RECORD SET below:

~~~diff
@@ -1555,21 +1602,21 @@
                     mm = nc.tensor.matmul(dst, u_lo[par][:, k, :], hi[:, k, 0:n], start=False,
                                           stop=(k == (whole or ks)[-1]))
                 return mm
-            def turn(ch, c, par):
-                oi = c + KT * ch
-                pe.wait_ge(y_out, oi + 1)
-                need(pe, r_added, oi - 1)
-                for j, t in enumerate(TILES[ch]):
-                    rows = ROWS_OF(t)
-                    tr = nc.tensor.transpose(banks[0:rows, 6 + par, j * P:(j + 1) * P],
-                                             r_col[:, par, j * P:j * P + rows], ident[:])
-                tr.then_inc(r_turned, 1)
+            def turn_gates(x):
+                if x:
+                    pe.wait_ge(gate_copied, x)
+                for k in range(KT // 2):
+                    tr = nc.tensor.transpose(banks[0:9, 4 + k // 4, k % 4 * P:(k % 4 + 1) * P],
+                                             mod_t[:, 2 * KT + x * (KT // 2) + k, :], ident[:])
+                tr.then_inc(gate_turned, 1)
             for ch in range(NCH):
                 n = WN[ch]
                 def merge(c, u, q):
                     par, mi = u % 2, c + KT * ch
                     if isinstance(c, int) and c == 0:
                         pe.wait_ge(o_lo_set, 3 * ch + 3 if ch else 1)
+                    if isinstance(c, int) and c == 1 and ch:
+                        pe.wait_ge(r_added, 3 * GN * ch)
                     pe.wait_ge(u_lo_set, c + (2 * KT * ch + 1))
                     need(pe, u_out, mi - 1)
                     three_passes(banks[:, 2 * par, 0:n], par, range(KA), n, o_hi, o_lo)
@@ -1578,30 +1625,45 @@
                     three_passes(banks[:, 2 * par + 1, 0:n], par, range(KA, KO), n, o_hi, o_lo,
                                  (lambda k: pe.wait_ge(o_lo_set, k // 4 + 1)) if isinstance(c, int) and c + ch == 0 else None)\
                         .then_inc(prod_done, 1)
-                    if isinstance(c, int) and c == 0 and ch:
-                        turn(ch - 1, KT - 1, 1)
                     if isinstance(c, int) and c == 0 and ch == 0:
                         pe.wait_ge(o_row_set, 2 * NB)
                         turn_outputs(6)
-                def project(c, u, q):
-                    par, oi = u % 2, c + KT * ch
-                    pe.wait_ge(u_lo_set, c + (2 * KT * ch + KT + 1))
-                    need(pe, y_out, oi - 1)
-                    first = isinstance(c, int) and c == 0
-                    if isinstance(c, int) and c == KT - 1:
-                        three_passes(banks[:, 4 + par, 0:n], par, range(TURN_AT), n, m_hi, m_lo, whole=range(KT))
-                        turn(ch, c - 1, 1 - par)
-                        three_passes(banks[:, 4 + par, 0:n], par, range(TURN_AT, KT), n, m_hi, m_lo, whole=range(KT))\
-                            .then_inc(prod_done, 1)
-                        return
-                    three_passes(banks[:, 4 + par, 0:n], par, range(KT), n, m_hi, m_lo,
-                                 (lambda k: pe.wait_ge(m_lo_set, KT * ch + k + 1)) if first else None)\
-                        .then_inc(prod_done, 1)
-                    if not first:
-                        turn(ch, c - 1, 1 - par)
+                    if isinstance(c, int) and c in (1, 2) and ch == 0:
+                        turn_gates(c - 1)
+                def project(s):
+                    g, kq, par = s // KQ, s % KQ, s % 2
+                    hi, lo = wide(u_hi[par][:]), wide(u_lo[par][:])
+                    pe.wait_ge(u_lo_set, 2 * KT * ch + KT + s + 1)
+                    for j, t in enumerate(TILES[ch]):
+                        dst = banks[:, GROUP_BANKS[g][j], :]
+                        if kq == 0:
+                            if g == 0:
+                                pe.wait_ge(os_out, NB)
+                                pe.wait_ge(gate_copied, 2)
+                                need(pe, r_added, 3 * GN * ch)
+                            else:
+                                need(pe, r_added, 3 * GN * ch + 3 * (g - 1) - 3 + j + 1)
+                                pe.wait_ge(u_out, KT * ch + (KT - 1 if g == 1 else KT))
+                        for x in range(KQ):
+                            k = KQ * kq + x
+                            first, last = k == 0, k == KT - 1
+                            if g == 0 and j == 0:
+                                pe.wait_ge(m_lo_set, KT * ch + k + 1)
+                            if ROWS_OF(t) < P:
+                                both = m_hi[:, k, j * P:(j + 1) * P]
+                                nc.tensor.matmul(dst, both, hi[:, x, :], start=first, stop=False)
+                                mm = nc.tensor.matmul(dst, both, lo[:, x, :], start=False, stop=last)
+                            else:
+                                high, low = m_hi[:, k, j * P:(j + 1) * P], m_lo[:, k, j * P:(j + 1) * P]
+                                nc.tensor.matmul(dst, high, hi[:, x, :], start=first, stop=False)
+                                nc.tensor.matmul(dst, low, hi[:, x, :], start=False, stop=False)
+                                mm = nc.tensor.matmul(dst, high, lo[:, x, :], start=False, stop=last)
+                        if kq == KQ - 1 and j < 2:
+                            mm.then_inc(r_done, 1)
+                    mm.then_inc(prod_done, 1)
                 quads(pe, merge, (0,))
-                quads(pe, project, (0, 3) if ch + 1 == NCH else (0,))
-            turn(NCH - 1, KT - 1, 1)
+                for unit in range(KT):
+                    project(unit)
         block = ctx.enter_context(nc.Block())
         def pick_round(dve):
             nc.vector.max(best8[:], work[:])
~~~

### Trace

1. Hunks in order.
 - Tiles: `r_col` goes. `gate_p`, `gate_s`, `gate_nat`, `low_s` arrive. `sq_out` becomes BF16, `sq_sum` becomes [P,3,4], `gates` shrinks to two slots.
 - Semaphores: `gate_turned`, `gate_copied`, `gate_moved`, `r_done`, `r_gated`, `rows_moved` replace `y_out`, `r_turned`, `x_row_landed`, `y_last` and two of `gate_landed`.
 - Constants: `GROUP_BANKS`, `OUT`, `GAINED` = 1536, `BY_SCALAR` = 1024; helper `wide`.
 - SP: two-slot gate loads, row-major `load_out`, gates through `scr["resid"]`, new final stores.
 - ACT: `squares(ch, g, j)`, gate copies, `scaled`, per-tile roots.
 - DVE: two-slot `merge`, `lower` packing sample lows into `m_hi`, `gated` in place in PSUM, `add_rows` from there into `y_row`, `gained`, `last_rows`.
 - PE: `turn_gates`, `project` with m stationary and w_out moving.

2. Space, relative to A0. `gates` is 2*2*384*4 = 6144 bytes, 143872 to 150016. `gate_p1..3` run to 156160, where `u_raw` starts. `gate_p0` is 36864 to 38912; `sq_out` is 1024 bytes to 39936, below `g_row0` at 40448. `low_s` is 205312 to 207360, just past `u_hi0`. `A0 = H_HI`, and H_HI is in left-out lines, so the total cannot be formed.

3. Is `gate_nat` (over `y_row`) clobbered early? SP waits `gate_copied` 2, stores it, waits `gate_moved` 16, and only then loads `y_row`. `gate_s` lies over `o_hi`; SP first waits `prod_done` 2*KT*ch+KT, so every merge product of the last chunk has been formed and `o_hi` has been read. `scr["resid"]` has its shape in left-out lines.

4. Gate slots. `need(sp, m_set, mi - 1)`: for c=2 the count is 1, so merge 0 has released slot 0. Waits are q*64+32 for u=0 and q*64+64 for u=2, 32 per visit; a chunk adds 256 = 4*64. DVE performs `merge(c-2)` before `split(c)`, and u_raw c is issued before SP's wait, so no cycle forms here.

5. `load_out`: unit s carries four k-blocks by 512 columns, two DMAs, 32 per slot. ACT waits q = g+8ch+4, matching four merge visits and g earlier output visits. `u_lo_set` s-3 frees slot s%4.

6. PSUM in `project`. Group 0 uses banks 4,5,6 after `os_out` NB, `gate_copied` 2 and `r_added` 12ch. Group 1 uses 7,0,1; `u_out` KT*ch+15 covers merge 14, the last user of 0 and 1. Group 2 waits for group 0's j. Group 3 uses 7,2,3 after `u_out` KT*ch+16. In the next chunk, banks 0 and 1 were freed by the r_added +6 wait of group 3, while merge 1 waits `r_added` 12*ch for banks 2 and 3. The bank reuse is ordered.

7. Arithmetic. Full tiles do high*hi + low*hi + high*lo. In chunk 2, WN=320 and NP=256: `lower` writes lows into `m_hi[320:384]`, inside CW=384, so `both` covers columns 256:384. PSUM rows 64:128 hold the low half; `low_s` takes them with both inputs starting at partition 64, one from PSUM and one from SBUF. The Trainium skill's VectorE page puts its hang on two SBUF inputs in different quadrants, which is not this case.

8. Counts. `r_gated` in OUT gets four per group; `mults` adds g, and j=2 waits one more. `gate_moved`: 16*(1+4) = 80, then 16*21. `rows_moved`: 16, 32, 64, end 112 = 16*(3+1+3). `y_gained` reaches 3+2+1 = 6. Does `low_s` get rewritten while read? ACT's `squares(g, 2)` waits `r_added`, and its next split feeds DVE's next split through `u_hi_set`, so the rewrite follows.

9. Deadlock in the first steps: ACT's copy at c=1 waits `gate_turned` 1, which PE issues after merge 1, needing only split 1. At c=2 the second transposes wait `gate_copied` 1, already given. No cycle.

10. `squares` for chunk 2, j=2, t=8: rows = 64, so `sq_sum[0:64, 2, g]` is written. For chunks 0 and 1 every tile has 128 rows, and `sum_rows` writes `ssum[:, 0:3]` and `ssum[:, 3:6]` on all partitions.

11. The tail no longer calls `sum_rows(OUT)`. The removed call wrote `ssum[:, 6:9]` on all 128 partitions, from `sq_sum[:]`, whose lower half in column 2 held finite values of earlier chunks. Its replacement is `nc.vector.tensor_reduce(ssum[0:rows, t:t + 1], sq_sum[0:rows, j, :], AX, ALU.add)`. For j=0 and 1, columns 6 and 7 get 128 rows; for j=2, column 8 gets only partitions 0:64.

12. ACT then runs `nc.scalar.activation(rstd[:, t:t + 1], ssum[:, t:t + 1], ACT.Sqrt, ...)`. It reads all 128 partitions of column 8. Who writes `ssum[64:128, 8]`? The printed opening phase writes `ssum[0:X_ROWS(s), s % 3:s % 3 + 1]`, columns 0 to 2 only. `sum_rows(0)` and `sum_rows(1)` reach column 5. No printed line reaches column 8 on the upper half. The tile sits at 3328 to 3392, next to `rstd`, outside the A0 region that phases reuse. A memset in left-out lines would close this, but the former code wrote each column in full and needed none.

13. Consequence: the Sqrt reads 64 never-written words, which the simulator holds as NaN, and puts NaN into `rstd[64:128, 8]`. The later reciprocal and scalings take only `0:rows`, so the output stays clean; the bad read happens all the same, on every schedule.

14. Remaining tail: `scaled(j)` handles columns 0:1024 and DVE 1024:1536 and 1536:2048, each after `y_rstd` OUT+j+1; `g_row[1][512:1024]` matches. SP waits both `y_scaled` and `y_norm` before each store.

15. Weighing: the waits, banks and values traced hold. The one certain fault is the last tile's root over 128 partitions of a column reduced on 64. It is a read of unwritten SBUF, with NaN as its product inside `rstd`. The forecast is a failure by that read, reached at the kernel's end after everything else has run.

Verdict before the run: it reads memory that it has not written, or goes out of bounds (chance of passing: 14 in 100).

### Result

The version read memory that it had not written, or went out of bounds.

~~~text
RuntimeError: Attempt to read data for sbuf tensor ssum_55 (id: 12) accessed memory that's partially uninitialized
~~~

End of RECORD SET.

• [EXERCISE GOAL] From the records above, pick out and copy each line holding the word "stores".

• [EXERCISE ANSWER]
 - SP: two-slot gate loads, row-major `load_out`, gates through `scr["resid"]`, new final stores.
3. Is `gate_nat` (over `y_row`) clobbered early? SP waits `gate_copied` 2, stores it, waits `gate_moved` 16, and only then loads `y_row`. `gate_s` lies over `o_hi`; SP first waits `prod_done` 2*KT*ch+KT, so every merge product of the last chunk has been formed and `o_hi` has been read. `scr["resid"]` has its shape in left-out lines.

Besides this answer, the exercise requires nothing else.